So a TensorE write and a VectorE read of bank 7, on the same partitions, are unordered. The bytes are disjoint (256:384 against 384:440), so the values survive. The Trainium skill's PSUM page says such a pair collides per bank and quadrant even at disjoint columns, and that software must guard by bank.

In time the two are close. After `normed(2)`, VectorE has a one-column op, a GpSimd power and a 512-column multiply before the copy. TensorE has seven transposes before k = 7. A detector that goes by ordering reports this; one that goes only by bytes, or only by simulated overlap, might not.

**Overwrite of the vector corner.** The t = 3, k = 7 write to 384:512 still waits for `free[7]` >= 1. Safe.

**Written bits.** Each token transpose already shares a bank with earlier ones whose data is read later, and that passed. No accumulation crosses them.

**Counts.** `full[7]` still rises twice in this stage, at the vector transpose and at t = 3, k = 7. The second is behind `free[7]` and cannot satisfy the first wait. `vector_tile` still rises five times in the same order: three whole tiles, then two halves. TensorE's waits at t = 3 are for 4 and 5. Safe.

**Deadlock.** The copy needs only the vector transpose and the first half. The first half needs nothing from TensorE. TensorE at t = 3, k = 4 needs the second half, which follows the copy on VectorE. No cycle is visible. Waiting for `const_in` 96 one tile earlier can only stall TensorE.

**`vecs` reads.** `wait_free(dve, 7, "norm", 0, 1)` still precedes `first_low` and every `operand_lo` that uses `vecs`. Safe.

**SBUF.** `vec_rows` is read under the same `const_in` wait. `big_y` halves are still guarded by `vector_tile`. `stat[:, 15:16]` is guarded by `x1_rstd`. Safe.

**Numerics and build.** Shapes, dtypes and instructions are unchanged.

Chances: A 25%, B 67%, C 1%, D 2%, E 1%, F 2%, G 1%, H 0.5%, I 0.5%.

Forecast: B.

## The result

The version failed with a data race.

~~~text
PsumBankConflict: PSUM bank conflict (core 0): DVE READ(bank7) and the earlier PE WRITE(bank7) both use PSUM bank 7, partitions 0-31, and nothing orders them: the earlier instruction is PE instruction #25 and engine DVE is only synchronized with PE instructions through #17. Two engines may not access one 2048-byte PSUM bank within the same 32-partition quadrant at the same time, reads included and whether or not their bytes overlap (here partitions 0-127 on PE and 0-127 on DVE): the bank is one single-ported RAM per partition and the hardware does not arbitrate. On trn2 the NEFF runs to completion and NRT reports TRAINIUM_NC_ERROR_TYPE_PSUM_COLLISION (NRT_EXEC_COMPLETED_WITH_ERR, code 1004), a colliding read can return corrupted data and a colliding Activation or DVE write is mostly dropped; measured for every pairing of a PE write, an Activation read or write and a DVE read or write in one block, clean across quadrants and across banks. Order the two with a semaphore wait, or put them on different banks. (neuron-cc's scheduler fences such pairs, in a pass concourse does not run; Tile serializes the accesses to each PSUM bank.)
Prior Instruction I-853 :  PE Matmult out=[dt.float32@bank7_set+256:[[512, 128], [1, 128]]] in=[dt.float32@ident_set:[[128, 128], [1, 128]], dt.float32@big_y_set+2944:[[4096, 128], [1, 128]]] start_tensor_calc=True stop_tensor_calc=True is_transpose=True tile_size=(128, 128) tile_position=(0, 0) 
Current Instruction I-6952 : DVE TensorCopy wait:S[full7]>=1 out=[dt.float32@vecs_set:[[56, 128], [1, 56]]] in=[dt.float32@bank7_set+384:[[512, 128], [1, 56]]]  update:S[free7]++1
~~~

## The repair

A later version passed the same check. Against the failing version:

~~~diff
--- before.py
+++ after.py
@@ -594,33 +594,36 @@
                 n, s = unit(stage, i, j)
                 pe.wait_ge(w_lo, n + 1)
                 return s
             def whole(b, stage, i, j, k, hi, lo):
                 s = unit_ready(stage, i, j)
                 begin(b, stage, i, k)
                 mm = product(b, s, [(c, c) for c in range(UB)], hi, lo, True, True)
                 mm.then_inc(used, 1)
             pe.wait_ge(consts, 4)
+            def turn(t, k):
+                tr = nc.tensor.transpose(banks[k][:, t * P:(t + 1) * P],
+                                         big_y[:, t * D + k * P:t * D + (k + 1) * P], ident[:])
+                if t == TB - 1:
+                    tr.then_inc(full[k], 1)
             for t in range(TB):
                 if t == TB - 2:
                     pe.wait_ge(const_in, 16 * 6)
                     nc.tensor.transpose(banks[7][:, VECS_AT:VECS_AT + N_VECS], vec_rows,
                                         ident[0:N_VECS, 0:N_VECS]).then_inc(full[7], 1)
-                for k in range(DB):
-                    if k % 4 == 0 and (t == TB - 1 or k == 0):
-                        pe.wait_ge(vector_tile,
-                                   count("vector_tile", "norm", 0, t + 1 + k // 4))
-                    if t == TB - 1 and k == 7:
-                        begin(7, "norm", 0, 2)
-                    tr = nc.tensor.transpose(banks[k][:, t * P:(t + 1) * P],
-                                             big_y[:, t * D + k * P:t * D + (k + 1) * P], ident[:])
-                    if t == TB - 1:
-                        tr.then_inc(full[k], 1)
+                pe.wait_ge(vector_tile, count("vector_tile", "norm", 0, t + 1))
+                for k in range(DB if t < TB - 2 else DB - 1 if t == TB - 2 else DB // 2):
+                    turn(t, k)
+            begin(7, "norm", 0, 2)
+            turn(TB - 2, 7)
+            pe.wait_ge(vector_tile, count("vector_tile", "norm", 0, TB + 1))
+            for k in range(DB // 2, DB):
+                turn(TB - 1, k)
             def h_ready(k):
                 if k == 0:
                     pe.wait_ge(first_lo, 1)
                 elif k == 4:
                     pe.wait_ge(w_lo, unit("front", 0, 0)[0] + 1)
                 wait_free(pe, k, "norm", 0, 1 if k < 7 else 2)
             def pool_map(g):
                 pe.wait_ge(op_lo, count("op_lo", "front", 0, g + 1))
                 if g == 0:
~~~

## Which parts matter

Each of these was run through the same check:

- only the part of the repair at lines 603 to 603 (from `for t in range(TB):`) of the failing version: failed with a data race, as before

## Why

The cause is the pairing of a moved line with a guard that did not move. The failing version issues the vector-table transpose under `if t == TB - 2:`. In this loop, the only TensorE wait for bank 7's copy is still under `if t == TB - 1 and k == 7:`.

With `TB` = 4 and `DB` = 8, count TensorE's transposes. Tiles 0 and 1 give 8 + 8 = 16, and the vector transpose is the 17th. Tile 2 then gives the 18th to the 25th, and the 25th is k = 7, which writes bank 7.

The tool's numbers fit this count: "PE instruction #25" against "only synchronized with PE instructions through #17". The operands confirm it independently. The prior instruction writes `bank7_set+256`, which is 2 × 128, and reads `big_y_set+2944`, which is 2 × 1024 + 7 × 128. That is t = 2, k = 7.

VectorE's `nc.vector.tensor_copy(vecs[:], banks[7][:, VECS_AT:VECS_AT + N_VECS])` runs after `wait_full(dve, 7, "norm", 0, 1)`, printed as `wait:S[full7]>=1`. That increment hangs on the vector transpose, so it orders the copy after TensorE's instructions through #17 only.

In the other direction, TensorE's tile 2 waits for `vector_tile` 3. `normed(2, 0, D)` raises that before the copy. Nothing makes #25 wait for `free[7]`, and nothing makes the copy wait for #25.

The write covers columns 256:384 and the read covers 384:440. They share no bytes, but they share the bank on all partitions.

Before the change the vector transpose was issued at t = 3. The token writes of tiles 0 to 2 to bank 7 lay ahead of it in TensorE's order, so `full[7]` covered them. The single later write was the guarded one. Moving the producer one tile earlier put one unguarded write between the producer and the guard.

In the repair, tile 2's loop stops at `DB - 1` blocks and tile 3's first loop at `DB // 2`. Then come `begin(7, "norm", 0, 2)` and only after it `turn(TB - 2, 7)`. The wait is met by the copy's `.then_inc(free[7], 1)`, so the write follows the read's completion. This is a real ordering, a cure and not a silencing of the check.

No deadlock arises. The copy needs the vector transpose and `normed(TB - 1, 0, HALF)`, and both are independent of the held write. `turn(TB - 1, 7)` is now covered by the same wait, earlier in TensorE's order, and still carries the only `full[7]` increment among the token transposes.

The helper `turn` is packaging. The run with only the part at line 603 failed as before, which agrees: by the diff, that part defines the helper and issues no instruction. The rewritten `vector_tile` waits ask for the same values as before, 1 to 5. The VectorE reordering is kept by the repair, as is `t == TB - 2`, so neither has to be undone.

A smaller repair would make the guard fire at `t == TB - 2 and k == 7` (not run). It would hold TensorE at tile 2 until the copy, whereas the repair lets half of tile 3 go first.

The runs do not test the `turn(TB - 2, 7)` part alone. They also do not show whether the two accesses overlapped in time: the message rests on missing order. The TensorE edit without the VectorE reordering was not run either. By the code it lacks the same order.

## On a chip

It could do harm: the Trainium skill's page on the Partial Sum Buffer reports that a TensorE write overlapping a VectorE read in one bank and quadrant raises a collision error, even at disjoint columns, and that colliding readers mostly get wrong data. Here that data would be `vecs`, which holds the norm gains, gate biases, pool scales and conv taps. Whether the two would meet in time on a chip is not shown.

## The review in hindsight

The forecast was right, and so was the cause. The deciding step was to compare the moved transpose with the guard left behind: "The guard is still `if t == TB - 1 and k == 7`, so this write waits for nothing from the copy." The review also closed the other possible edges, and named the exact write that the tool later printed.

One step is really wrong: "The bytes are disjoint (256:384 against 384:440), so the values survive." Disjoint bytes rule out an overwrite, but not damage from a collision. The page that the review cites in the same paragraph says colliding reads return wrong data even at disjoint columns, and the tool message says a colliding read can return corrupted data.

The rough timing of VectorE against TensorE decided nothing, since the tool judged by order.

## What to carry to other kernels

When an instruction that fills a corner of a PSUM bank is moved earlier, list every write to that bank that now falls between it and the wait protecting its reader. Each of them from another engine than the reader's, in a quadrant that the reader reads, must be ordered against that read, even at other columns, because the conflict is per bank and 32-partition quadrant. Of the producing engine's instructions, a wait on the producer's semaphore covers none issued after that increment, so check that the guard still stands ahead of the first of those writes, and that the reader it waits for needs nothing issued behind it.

· · ·

### [ASSIGNMENT]
The first line of the listing above through the line containing "and 5. Safe.": print exactly that, both ends included.

### [TASK ANSWER]
So a TensorE write and a VectorE read of bank 7, on the same partitions, are unordered. The bytes are disjoint (256:384 against 384:440), so the values survive. The Trainium skill's PSUM page says such a pair collides per bank and quadrant even at disjoint columns, and that software must guard by bank.

In time the two are close. After `normed(2)`, VectorE has a one-column op, a GpSimd power and a 512-column multiply before the copy. TensorE has seven transposes before k = 7. A detector that goes by ordering reports this; one that goes only by bytes, or only by simulated overlap, might not.

**Overwrite of the vector corner.** The t = 3, k = 7 write to 384:512 still waits for `free[7]` >= 1. Safe.

**Written bits.** Each token transpose already shares a bank with earlier ones whose data is read later, and that passed. No accumulation crosses them.

**Counts.** `full[7]` still rises twice in this stage, at the vector transpose and at t = 3, k = 7. The second is behind `free[7]` and cannot satisfy the first wait. `vector_tile` still rises five times in the same order: three whole tiles, then two halves. TensorE's waits at t = 3 are for 4 and 5. Safe.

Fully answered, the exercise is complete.